Start of Data

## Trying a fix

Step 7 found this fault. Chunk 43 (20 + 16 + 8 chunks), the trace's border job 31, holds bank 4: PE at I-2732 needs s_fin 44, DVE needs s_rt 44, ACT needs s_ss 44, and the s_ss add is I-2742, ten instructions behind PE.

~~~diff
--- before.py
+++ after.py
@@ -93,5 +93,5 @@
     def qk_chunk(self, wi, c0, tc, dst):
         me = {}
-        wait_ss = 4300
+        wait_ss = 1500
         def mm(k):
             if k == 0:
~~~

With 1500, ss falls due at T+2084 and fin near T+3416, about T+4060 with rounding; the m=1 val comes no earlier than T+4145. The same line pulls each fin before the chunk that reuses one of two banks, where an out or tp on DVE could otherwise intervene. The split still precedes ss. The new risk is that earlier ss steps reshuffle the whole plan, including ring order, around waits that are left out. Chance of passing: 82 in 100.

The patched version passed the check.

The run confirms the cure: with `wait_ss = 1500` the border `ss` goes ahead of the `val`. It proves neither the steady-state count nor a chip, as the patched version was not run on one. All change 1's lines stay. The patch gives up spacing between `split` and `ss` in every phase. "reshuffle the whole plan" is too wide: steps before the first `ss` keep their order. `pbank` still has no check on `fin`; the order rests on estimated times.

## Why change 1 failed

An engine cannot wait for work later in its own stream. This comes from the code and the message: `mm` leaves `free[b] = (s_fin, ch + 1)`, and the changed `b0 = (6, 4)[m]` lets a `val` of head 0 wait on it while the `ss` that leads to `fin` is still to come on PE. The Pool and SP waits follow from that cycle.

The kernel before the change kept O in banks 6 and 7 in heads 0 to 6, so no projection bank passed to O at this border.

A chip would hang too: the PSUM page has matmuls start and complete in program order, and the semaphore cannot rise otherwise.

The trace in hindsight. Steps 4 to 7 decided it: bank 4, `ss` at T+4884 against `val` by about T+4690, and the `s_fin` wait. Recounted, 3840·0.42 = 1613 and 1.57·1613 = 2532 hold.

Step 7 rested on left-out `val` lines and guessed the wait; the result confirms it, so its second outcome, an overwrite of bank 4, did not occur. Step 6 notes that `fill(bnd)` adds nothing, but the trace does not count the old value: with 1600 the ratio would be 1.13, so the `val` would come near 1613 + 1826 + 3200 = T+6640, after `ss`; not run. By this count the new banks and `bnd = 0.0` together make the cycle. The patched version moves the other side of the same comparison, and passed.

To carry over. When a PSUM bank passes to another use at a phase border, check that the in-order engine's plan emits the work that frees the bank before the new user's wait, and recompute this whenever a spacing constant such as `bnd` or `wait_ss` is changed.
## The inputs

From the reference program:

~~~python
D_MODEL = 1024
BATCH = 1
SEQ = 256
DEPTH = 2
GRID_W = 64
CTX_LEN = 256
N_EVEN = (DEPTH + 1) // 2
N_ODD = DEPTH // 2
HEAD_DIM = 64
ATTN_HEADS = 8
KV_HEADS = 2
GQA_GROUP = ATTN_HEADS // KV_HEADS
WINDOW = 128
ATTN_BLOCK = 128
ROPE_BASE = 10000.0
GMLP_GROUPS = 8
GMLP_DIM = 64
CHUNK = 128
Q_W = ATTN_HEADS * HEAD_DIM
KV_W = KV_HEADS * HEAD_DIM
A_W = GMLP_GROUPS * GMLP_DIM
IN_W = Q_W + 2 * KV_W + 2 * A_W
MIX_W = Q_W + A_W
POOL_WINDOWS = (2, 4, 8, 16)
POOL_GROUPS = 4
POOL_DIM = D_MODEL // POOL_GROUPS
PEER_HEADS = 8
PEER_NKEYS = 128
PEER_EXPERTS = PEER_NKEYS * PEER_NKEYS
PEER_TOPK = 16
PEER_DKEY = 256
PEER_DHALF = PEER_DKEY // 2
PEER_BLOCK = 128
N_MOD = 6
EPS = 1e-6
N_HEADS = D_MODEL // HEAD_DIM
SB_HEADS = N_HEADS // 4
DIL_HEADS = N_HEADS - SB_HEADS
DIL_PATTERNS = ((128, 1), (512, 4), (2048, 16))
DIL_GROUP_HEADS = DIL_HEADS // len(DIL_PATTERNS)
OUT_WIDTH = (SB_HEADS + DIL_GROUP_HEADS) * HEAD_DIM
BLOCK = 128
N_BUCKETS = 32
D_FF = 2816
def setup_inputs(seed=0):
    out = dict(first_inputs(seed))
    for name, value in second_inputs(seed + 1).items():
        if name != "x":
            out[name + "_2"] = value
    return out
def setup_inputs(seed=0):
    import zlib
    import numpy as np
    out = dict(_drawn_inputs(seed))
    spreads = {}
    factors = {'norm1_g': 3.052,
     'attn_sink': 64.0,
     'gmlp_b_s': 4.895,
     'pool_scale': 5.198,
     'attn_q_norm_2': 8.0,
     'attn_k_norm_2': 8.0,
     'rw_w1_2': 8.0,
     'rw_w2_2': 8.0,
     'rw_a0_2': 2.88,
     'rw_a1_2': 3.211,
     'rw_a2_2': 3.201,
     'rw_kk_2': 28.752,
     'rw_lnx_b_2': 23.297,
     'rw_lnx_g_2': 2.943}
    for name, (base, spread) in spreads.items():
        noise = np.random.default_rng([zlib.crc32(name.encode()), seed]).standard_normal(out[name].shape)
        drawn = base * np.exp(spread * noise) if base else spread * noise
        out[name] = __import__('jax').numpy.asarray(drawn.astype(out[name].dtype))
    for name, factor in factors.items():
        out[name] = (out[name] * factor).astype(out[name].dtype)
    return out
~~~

End of Data

*Work order:*
Filter by the word "items": copy every line of the data that holds it.

*Response to this exercise:*
    for name, value in second_inputs(seed + 1).items():
    for name, (base, spread) in spreads.items():
    for name, factor in factors.items():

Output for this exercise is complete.